[Dataset items]
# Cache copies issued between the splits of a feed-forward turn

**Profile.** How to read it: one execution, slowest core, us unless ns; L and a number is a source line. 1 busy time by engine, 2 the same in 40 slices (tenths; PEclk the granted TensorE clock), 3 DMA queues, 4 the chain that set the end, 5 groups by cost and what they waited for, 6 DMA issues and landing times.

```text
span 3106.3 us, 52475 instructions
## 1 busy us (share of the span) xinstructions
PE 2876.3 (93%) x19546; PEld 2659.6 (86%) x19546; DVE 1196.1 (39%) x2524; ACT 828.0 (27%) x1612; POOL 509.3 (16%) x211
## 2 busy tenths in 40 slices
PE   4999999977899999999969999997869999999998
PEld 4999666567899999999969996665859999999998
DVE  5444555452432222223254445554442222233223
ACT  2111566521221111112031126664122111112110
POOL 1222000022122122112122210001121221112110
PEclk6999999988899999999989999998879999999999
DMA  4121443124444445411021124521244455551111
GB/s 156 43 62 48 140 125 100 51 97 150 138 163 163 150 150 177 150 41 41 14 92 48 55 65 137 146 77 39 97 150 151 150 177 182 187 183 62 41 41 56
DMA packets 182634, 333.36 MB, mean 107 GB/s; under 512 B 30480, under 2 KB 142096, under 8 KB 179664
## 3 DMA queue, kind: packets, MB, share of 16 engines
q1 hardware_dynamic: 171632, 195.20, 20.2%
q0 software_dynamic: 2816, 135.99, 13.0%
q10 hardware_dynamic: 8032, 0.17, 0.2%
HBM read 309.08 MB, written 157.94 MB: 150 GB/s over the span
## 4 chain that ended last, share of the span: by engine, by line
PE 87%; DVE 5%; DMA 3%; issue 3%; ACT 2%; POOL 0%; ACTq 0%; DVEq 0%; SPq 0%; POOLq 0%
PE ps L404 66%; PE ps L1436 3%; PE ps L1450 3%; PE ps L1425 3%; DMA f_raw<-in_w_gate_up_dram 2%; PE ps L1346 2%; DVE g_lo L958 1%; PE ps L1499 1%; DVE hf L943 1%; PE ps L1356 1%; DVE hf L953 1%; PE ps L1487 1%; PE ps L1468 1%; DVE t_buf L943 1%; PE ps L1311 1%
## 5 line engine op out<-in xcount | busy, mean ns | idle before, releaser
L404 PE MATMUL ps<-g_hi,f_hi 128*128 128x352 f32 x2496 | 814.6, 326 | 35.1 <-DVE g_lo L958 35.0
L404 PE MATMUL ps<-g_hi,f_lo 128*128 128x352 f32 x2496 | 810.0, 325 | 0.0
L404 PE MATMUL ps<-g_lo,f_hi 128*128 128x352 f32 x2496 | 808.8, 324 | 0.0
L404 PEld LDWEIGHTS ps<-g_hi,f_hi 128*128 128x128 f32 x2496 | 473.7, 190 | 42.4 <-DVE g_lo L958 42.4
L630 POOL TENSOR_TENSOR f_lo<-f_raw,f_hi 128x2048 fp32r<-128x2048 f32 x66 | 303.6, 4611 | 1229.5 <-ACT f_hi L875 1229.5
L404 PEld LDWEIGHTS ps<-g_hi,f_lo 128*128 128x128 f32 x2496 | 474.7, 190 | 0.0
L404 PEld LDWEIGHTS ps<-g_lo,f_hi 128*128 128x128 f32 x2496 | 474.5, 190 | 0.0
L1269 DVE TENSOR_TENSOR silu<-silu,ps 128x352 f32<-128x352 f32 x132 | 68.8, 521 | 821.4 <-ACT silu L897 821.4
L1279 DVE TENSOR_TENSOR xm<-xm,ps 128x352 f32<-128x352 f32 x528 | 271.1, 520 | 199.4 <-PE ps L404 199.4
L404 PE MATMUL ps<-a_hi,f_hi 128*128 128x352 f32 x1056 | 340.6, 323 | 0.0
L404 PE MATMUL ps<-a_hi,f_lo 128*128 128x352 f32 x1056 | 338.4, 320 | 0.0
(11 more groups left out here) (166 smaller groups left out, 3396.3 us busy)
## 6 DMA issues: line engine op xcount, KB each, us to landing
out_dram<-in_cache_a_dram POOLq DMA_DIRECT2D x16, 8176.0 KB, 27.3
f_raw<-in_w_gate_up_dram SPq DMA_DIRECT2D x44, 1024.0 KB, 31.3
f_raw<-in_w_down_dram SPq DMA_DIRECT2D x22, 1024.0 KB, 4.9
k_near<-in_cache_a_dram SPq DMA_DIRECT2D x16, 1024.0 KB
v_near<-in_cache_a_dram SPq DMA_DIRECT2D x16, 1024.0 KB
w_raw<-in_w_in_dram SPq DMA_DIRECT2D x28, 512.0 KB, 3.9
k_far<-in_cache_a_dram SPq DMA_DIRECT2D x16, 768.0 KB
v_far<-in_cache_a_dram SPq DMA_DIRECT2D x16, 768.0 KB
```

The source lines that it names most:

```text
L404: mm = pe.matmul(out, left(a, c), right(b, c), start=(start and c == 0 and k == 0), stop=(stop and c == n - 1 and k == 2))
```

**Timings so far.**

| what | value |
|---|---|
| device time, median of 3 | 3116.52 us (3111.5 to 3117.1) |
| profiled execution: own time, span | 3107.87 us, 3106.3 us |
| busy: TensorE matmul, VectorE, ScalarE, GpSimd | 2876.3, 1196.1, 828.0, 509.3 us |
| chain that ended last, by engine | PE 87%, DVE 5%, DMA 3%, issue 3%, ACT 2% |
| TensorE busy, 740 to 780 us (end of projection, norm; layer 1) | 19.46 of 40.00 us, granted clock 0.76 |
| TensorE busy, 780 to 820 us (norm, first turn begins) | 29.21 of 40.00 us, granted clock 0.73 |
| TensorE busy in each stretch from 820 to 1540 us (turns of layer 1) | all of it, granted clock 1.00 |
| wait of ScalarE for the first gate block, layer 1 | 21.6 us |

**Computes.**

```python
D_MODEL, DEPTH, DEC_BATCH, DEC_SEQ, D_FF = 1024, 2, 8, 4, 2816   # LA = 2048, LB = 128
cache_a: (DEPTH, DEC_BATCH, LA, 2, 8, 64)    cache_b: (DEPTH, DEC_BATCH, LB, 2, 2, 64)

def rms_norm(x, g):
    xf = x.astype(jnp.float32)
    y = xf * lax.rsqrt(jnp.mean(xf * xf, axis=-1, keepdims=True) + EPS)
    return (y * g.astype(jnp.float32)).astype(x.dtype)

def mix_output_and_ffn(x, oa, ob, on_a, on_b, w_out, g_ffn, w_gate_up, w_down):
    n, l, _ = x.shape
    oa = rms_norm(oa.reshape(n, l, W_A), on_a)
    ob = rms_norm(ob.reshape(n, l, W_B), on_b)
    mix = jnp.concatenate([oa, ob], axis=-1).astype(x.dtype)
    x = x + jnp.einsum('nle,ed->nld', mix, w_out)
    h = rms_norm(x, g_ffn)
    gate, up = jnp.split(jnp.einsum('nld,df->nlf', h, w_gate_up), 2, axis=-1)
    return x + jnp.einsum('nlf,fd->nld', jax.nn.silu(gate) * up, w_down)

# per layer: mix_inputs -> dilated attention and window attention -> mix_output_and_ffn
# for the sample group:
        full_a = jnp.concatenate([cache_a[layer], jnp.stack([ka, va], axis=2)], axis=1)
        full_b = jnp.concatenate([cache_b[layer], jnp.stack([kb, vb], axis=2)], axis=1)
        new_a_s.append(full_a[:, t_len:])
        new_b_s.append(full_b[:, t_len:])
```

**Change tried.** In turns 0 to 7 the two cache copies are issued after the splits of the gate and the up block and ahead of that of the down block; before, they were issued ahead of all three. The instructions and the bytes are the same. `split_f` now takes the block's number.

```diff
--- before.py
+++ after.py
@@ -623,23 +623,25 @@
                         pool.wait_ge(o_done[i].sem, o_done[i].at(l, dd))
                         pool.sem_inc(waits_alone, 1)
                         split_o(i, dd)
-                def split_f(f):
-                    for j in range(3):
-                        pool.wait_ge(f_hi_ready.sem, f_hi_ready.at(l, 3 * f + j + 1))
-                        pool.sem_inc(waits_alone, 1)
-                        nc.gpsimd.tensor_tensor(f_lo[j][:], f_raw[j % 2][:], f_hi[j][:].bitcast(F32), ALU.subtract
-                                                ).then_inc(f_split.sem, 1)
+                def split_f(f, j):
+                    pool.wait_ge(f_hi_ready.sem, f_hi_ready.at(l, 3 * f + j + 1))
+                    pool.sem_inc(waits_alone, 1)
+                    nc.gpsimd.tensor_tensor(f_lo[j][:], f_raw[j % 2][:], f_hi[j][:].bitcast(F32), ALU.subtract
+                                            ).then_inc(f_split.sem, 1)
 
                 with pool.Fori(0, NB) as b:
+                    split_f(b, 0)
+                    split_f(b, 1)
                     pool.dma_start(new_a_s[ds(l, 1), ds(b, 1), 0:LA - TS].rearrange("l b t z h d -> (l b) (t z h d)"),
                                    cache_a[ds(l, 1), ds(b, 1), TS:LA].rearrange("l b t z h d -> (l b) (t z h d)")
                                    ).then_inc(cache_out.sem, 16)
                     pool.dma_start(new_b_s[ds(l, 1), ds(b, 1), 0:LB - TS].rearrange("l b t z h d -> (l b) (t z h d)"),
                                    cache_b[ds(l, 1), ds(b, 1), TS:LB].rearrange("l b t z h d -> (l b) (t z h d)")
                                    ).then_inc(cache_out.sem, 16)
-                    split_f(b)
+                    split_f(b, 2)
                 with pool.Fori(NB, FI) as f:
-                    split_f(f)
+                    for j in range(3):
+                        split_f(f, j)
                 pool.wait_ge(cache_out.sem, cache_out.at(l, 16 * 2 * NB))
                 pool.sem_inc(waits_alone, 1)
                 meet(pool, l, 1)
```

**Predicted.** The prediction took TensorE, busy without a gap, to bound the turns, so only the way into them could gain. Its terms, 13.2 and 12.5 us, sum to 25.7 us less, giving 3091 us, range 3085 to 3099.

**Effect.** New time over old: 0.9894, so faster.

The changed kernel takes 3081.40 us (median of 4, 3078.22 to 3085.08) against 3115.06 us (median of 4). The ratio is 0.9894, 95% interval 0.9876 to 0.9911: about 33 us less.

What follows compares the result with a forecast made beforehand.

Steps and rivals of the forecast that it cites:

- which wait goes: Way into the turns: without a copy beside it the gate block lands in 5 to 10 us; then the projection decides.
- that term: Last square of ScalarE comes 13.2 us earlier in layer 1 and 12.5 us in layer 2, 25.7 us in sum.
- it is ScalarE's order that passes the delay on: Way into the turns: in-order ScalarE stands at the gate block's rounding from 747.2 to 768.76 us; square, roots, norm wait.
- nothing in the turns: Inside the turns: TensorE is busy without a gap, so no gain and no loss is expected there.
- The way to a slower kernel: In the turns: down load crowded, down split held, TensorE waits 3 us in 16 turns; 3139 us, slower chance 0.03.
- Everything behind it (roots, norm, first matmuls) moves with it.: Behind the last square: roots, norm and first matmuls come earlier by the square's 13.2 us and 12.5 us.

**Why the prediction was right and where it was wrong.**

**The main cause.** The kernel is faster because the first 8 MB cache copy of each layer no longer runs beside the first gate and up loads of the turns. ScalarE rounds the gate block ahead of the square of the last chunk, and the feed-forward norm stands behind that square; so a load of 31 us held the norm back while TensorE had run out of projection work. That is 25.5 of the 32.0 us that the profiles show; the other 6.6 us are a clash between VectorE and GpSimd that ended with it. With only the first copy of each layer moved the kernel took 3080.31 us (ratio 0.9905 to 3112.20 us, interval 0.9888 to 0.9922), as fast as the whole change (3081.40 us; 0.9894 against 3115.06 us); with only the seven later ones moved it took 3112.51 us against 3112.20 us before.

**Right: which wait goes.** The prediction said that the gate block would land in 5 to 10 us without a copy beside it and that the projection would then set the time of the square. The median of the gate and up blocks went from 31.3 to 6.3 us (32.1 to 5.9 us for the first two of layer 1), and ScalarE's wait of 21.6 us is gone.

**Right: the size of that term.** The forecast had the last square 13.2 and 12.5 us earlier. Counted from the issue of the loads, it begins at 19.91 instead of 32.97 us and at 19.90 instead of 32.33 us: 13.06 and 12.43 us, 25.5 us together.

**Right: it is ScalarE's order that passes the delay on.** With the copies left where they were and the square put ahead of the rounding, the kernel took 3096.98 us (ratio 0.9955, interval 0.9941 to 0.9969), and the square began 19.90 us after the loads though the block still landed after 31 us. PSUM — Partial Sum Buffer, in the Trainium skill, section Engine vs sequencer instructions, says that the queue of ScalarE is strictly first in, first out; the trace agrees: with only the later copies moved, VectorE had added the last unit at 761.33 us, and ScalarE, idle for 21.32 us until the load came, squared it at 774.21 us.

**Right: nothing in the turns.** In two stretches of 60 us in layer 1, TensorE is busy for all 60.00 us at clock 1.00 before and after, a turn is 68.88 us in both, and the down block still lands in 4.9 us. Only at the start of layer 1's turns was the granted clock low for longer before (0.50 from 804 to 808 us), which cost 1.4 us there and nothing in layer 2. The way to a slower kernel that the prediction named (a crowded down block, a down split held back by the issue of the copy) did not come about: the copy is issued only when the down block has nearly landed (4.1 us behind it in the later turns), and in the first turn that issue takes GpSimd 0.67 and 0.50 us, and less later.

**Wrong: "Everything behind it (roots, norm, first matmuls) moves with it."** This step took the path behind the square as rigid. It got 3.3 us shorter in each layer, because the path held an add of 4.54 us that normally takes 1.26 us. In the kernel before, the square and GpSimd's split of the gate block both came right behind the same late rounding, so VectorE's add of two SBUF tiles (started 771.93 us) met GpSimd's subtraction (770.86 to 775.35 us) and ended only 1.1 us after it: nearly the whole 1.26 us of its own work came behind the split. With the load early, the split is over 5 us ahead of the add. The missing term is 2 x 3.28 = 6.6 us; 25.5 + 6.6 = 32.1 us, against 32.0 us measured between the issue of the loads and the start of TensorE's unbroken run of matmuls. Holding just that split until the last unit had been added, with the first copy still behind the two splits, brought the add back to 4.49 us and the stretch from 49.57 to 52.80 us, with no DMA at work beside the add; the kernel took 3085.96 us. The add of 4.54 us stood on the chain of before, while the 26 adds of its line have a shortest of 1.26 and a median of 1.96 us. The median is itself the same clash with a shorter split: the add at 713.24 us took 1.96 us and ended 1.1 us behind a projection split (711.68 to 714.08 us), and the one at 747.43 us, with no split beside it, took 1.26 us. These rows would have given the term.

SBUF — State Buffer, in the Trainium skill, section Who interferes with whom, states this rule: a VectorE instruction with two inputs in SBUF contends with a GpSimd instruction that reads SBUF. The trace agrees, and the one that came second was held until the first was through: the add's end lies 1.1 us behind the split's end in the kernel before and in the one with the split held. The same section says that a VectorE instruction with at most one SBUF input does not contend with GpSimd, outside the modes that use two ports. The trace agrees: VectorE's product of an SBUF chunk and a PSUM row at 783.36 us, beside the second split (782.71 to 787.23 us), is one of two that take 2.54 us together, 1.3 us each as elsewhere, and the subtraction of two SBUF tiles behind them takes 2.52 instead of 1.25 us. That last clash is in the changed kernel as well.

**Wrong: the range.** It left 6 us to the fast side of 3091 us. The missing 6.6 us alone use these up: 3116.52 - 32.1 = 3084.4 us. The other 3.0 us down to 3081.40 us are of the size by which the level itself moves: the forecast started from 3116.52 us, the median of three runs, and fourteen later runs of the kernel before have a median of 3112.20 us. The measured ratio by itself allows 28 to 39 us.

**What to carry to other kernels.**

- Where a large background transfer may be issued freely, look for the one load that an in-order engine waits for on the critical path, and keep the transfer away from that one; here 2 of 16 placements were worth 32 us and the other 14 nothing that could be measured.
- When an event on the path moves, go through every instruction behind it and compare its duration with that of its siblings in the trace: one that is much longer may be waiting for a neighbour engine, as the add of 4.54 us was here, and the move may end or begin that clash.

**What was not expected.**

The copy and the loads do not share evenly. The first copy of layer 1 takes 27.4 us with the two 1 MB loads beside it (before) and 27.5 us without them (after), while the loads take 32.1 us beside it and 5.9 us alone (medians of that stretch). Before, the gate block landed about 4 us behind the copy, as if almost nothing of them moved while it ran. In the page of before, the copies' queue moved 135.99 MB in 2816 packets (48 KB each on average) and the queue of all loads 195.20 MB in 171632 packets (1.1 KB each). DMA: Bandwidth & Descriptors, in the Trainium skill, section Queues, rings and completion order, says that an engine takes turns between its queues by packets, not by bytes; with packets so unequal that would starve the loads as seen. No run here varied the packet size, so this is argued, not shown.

ASSIGNMENT –
The expected answer is one number: how many lines above contain "could".

THE ANSWER –
2